*** DATASET ENTRIES Section Begins ***
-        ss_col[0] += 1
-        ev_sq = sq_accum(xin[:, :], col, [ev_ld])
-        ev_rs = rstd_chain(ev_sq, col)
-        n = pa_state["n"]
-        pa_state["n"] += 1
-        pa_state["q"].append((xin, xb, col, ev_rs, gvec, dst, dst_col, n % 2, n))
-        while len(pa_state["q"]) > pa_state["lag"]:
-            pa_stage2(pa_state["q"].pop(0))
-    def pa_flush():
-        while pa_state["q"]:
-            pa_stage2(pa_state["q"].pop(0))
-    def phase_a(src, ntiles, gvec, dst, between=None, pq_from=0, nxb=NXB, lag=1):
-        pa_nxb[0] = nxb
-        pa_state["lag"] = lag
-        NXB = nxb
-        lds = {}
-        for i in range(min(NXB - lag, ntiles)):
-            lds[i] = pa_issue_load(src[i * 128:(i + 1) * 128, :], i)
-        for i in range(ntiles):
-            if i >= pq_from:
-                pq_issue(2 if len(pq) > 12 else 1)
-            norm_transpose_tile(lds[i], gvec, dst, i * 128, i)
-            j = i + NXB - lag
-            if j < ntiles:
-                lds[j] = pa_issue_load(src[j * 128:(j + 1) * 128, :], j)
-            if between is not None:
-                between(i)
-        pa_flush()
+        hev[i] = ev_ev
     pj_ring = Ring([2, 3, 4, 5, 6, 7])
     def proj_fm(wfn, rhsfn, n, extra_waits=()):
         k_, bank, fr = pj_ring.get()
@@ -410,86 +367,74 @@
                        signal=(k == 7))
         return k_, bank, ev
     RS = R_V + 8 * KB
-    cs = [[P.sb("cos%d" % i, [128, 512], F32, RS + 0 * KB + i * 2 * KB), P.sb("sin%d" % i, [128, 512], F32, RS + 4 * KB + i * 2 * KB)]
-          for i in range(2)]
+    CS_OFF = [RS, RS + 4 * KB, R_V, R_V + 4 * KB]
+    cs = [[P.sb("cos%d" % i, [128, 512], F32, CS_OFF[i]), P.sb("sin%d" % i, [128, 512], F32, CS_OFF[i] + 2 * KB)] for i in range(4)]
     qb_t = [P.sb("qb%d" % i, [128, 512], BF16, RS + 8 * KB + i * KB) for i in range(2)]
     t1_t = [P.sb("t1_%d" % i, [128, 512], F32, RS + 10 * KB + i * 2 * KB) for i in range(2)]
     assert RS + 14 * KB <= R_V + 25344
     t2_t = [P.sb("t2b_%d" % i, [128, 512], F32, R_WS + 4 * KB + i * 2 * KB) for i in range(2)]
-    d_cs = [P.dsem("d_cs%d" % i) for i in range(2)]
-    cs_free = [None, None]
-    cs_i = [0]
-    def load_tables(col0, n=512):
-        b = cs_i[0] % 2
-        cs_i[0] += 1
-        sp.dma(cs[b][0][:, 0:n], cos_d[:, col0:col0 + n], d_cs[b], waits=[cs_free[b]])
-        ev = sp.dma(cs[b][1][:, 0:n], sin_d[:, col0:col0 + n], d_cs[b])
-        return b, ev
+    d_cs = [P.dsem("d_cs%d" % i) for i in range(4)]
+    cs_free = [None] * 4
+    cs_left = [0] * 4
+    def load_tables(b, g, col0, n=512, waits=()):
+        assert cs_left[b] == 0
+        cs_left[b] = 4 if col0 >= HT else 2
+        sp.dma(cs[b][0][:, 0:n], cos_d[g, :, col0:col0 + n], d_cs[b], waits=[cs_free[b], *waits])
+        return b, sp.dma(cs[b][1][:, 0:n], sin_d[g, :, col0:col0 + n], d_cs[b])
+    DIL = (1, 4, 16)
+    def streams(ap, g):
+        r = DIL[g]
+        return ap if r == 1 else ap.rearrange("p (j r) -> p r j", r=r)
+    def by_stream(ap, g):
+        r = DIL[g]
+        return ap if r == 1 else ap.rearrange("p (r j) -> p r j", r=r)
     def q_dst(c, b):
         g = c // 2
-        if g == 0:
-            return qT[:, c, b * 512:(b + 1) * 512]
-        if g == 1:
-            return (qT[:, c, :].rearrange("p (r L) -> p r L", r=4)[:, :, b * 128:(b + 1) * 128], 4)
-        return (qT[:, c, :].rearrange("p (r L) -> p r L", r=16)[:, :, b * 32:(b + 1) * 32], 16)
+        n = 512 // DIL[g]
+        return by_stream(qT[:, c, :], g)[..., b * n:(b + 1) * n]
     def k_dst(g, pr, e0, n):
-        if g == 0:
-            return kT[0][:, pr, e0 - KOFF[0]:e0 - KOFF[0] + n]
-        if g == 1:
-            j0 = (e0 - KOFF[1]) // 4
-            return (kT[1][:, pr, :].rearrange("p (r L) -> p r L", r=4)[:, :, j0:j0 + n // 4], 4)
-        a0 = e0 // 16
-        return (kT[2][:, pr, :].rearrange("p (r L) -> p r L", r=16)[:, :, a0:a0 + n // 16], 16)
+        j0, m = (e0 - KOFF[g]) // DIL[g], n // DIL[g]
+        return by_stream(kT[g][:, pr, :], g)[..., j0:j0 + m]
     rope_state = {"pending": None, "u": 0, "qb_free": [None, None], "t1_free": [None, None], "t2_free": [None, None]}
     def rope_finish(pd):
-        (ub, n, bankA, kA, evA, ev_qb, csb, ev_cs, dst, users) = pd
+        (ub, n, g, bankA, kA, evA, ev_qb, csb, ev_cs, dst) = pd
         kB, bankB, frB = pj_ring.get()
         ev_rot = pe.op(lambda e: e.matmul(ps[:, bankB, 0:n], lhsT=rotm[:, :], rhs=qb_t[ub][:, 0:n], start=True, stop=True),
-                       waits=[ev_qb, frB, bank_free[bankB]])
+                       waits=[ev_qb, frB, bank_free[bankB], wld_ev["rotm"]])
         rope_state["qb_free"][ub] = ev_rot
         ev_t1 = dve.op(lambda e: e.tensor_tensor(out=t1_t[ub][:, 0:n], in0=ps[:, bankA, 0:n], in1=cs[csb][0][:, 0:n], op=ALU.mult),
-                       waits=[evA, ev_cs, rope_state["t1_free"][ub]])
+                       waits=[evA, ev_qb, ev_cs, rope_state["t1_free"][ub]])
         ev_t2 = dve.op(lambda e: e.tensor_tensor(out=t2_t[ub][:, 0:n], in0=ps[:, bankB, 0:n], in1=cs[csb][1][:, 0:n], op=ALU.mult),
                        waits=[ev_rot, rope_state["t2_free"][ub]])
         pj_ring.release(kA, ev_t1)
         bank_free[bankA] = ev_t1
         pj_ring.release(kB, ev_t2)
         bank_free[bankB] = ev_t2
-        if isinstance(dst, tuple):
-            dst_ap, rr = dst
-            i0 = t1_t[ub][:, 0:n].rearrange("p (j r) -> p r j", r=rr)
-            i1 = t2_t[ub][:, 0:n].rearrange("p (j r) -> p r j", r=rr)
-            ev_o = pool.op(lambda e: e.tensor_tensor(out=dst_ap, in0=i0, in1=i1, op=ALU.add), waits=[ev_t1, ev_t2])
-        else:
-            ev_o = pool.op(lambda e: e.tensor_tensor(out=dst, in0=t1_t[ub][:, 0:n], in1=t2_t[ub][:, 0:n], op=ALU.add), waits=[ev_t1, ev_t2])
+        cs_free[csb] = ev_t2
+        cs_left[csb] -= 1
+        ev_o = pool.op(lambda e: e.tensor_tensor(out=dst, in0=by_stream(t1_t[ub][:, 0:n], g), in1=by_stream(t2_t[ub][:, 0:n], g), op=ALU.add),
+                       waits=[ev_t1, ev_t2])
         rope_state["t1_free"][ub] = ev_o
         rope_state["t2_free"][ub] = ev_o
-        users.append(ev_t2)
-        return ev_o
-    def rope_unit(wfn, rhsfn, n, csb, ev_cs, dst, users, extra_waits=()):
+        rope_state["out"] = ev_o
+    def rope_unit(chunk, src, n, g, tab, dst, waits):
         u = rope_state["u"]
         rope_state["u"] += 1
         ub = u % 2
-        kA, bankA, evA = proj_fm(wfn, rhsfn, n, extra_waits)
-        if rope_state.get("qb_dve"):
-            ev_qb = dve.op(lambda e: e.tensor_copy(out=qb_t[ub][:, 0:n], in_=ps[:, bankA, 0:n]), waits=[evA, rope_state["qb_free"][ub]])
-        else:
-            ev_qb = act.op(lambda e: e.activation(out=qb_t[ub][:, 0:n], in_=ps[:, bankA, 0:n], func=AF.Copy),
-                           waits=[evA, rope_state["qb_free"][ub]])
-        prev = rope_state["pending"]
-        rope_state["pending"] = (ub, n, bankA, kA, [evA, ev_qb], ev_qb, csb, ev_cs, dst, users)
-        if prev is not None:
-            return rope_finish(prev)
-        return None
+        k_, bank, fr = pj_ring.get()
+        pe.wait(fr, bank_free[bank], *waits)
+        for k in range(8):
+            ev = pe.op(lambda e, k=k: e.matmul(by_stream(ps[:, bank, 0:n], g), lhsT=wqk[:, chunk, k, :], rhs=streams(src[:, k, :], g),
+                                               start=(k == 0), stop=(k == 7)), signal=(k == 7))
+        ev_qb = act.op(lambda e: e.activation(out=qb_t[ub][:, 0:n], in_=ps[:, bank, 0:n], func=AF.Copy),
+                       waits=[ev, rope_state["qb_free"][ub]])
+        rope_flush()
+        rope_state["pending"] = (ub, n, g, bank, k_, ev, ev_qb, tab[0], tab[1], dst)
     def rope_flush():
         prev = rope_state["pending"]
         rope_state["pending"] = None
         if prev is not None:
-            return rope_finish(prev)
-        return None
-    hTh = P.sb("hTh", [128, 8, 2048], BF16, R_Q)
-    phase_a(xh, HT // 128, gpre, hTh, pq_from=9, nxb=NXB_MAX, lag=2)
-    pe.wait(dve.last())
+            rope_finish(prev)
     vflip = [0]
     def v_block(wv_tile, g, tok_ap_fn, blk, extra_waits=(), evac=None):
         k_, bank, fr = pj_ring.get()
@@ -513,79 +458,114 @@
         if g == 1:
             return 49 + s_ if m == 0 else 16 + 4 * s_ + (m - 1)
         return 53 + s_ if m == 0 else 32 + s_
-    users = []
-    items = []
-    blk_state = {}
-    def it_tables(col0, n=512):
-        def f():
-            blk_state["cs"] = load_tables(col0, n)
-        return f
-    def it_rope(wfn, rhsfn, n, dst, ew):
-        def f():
*** DATASET ENTRIES Section Ends ***
> TASK DESCRIPTION: Retype the portion of the data above that starts on the line with "cs_i[0] % 2" and finishes on the line with "DIL = (1, 4, 16)", including both of those lines.

> SOLUTION TO THIS PROBLEM:
-        b = cs_i[0] % 2
-        cs_i[0] += 1
-        sp.dma(cs[b][0][:, 0:n], cos_d[:, col0:col0 + n], d_cs[b], waits=[cs_free[b]])
-        ev = sp.dma(cs[b][1][:, 0:n], sin_d[:, col0:col0 + n], d_cs[b])
-        return b, ev
+    d_cs = [P.dsem("d_cs%d" % i) for i in range(4)]
+    cs_free = [None] * 4
+    cs_left = [0] * 4
+    def load_tables(b, g, col0, n=512, waits=()):
+        assert cs_left[b] == 0
+        cs_left[b] = 4 if col0 >= HT else 2
+        sp.dma(cs[b][0][:, 0:n], cos_d[g, :, col0:col0 + n], d_cs[b], waits=[cs_free[b], *waits])
+        return b, sp.dma(cs[b][1][:, 0:n], sin_d[g, :, col0:col0 + n], d_cs[b])
+    DIL = (1, 4, 16)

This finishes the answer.